Among the lines of data below, reproduce only those from the one with "6. Can moving" through the one with "- sel_ready 3", exactly as they stand, both ends included.

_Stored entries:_
______________________________

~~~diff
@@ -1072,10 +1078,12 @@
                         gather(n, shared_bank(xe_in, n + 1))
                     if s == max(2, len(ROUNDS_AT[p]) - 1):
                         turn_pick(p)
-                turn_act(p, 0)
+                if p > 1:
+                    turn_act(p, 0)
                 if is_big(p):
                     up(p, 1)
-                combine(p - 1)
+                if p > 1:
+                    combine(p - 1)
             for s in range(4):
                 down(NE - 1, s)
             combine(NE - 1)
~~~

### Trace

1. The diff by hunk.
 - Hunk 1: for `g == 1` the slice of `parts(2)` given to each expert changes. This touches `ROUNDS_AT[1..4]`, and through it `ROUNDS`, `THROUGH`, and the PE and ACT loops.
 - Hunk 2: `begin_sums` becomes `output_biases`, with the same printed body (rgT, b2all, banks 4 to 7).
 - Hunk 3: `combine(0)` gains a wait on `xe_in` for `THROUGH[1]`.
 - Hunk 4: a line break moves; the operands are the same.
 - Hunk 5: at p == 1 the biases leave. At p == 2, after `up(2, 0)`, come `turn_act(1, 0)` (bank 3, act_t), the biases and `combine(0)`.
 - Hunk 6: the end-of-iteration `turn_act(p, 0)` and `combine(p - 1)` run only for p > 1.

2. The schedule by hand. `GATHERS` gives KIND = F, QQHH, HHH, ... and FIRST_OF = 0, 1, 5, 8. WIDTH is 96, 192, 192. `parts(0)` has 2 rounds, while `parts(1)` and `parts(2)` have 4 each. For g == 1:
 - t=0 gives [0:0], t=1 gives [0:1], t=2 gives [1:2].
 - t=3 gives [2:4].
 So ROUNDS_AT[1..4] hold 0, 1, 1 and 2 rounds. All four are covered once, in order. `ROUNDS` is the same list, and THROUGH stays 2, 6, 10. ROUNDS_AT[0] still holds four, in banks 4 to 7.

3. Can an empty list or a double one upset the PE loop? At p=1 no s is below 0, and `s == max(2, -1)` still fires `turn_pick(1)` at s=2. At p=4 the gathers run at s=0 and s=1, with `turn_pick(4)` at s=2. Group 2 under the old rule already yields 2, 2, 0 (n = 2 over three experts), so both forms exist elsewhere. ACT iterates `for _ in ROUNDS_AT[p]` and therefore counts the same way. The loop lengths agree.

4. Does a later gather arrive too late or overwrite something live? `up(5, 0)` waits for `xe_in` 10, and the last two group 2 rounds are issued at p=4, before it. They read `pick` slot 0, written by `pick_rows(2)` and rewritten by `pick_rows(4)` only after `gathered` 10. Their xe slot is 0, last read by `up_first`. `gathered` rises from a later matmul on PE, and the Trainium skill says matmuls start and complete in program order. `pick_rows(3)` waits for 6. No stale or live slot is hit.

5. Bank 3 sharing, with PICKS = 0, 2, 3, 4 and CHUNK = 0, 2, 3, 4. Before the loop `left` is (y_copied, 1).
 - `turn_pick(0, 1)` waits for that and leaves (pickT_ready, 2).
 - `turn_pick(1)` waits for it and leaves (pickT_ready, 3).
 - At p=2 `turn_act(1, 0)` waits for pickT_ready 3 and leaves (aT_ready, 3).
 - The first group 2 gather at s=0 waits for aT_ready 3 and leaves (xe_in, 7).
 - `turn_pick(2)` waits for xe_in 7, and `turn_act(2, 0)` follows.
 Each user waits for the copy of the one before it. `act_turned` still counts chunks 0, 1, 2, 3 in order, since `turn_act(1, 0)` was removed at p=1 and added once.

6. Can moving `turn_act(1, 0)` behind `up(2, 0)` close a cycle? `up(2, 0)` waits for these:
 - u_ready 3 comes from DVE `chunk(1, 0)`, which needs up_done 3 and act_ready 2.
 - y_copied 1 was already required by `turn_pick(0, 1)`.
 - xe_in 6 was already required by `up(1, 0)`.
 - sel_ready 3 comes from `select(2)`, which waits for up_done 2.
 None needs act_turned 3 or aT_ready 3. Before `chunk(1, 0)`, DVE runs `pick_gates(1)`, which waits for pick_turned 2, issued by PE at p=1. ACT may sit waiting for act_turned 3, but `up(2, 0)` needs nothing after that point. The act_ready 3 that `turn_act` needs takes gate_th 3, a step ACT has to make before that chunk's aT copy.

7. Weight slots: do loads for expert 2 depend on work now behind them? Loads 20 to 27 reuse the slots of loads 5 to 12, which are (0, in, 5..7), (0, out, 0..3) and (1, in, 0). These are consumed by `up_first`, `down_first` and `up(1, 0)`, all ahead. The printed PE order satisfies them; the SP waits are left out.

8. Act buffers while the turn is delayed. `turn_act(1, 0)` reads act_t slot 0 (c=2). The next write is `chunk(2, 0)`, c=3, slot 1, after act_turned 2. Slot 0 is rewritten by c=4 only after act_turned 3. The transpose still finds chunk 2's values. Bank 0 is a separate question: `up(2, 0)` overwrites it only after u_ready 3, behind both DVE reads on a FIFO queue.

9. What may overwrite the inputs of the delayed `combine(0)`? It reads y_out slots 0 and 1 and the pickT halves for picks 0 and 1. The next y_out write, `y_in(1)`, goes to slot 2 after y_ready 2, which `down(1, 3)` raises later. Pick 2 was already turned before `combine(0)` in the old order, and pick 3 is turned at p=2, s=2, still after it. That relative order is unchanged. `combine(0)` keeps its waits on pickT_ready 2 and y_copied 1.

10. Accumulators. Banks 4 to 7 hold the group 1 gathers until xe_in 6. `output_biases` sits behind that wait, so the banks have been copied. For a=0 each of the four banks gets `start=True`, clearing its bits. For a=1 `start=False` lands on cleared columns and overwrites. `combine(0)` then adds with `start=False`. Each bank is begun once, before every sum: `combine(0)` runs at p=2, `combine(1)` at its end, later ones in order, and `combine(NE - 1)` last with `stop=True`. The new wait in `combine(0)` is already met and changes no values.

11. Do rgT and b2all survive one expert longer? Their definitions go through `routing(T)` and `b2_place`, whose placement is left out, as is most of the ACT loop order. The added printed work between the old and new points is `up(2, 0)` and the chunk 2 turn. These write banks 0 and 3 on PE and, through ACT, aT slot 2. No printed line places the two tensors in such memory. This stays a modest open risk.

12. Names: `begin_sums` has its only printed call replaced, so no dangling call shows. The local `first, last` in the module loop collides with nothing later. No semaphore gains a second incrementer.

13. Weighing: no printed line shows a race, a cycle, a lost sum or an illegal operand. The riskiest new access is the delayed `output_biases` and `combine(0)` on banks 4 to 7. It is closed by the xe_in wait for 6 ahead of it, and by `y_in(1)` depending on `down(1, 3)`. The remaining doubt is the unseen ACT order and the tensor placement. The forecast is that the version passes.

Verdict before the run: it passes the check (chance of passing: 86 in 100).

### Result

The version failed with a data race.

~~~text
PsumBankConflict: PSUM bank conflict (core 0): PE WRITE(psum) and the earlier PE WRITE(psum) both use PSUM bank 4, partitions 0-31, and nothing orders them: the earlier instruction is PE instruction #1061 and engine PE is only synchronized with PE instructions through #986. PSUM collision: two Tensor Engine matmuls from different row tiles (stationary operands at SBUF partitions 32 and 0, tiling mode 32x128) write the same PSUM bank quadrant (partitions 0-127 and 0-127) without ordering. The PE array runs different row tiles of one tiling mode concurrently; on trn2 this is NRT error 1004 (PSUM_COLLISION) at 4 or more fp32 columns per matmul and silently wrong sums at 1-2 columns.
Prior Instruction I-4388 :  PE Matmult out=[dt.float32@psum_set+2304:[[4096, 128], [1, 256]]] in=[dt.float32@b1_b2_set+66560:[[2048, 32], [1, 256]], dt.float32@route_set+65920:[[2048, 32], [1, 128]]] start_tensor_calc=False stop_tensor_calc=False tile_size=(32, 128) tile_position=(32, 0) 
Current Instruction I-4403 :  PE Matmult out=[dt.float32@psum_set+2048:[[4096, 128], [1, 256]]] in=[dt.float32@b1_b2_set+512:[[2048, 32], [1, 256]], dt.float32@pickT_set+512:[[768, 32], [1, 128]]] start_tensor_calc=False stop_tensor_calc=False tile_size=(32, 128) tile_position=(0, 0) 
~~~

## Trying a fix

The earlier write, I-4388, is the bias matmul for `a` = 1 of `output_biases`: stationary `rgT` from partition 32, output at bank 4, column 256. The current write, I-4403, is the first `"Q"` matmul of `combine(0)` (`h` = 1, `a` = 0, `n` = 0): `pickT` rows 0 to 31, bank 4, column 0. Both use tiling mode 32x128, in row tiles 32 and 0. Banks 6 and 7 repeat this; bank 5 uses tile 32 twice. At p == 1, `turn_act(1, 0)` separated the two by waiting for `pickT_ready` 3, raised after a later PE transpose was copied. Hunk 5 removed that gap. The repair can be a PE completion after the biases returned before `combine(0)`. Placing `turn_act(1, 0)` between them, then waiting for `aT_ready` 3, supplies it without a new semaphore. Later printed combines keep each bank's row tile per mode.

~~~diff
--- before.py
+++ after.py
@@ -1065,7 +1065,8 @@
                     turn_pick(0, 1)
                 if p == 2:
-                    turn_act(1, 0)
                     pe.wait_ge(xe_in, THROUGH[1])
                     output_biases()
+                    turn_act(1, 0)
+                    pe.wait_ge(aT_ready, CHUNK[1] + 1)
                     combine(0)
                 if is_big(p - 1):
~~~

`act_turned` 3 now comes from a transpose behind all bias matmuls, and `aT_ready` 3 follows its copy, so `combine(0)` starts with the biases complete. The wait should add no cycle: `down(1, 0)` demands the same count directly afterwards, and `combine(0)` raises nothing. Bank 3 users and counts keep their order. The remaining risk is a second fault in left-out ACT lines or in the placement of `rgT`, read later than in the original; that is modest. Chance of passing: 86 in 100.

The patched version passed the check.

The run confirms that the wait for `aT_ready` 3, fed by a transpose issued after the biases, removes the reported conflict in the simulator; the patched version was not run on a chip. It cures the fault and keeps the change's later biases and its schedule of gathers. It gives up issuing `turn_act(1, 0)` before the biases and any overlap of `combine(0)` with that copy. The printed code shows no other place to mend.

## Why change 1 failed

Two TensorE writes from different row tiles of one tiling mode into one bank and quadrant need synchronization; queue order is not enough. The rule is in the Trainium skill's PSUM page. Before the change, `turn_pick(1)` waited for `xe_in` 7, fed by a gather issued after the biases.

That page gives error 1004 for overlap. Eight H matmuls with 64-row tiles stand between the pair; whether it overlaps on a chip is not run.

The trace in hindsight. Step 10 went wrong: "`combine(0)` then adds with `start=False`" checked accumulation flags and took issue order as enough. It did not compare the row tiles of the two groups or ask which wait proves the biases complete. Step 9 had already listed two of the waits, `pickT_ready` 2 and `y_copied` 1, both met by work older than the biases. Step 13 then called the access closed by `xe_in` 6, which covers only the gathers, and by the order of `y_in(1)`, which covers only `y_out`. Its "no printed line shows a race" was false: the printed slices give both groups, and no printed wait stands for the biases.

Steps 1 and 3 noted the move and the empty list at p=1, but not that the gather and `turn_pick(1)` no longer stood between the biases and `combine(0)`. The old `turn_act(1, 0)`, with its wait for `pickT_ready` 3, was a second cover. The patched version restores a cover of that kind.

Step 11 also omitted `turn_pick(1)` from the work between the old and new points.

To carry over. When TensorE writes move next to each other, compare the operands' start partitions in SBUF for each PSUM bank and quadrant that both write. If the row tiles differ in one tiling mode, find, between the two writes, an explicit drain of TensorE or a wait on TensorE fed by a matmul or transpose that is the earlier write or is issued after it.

______________________________

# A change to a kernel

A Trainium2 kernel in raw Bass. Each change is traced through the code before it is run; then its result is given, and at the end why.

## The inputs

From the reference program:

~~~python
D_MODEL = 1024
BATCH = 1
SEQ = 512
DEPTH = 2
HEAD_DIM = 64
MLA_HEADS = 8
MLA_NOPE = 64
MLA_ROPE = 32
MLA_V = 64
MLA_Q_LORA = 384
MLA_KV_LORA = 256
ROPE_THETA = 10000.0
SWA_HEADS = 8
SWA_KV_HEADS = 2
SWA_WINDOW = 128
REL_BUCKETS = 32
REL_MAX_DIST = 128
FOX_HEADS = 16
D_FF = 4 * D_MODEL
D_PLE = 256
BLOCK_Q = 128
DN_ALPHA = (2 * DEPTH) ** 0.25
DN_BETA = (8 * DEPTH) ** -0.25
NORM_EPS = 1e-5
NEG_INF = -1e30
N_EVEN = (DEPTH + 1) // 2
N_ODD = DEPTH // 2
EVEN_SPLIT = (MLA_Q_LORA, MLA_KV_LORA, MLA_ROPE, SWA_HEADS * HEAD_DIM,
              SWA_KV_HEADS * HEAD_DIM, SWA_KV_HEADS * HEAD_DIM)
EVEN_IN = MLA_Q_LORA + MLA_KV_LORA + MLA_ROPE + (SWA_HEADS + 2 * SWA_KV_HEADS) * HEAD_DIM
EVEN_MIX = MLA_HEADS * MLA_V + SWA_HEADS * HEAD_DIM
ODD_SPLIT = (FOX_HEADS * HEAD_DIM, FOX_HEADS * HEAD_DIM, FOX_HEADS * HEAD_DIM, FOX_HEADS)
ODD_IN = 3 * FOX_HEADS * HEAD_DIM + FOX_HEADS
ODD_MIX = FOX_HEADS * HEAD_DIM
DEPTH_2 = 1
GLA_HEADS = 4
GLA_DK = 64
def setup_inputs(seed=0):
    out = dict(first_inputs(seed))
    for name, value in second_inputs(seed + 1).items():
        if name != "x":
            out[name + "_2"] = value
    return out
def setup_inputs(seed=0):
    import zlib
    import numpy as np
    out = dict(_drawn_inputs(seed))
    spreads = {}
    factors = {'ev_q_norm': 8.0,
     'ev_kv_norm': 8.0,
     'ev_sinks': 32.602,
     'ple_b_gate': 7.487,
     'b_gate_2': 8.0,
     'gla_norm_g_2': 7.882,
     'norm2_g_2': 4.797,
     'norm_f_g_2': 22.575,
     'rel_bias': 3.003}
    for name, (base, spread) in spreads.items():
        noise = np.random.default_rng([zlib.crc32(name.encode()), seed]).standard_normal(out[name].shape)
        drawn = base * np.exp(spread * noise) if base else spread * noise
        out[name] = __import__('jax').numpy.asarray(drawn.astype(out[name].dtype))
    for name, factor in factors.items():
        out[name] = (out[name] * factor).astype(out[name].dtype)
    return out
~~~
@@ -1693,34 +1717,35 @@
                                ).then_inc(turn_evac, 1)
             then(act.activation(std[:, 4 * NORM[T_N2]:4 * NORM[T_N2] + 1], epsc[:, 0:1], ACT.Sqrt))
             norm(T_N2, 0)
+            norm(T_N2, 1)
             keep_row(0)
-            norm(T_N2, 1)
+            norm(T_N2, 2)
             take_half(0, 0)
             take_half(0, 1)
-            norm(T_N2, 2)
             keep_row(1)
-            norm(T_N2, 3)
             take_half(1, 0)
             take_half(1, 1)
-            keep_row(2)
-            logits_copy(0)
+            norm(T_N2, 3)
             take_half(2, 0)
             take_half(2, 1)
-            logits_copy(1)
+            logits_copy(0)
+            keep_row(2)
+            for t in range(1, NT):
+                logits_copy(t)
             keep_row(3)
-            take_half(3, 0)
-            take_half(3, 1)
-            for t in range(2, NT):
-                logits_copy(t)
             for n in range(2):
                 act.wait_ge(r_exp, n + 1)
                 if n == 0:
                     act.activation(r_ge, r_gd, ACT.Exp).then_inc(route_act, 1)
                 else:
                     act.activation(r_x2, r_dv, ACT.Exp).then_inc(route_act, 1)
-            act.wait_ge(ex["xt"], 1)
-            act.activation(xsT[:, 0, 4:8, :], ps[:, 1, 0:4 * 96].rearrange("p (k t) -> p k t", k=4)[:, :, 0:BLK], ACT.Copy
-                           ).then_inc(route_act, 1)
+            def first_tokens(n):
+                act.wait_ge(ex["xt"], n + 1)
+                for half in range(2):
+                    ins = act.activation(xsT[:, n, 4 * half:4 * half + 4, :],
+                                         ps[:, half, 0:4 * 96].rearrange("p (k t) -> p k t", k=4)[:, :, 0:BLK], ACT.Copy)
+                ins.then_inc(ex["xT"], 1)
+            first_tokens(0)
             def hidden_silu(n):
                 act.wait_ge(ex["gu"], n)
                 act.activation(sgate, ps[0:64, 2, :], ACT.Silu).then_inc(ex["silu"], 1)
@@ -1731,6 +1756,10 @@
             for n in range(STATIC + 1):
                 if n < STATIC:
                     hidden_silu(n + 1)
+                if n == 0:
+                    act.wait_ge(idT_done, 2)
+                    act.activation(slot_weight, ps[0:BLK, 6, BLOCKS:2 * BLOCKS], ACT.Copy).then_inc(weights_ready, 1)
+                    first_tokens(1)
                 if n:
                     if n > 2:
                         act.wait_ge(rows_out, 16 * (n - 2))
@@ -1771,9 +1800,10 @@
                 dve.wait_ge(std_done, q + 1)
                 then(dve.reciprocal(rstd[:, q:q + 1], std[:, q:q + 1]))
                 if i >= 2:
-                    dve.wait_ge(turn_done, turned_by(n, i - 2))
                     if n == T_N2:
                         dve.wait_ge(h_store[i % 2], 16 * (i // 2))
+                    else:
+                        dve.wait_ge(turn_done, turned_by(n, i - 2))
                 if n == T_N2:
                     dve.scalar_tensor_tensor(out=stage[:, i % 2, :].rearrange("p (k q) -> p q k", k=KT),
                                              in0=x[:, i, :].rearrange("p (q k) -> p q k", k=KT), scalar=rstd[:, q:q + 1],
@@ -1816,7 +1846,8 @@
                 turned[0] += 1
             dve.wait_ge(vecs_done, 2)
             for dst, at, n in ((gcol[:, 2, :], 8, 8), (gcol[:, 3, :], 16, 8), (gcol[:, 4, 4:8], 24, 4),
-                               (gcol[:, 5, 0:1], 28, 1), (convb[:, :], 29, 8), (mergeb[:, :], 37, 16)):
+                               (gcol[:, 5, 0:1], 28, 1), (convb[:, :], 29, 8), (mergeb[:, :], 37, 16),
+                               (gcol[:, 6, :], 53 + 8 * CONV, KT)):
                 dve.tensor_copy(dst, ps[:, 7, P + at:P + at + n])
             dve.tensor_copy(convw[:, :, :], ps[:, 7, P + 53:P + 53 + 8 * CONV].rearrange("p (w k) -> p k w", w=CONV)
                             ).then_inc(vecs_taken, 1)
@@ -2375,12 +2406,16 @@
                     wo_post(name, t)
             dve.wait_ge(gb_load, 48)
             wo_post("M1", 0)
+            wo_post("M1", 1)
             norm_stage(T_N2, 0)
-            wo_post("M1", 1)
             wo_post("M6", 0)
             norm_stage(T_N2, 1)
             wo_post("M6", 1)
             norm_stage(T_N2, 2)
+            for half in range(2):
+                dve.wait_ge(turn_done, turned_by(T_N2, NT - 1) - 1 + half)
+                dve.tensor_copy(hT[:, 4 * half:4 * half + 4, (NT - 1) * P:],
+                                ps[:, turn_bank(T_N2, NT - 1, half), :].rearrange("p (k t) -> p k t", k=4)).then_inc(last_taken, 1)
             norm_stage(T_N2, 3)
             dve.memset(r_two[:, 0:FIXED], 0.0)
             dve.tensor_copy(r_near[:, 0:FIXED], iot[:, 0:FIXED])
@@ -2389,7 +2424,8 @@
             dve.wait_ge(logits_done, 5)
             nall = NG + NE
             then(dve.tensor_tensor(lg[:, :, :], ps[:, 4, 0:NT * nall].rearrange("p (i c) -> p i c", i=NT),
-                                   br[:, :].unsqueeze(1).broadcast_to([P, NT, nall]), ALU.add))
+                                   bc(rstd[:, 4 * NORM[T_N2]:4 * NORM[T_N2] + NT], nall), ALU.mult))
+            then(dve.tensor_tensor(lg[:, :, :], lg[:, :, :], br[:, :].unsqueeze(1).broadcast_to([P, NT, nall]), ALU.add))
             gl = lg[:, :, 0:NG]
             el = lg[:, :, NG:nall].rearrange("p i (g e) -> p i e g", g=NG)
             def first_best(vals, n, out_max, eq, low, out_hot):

______________________________

_RESPONSE BELOW:_
6. Can moving `turn_act(1, 0)` behind `up(2, 0)` close a cycle? `up(2, 0)` waits for these:
 - u_ready 3 comes from DVE `chunk(1, 0)`, which needs up_done 3 and act_ready 2.
 - y_copied 1 was already required by `turn_pick(0, 1)`.
 - xe_in 6 was already required by `up(1, 0)`.
 - sel_ready 3 comes from `select(2)`, which waits for up_done 2.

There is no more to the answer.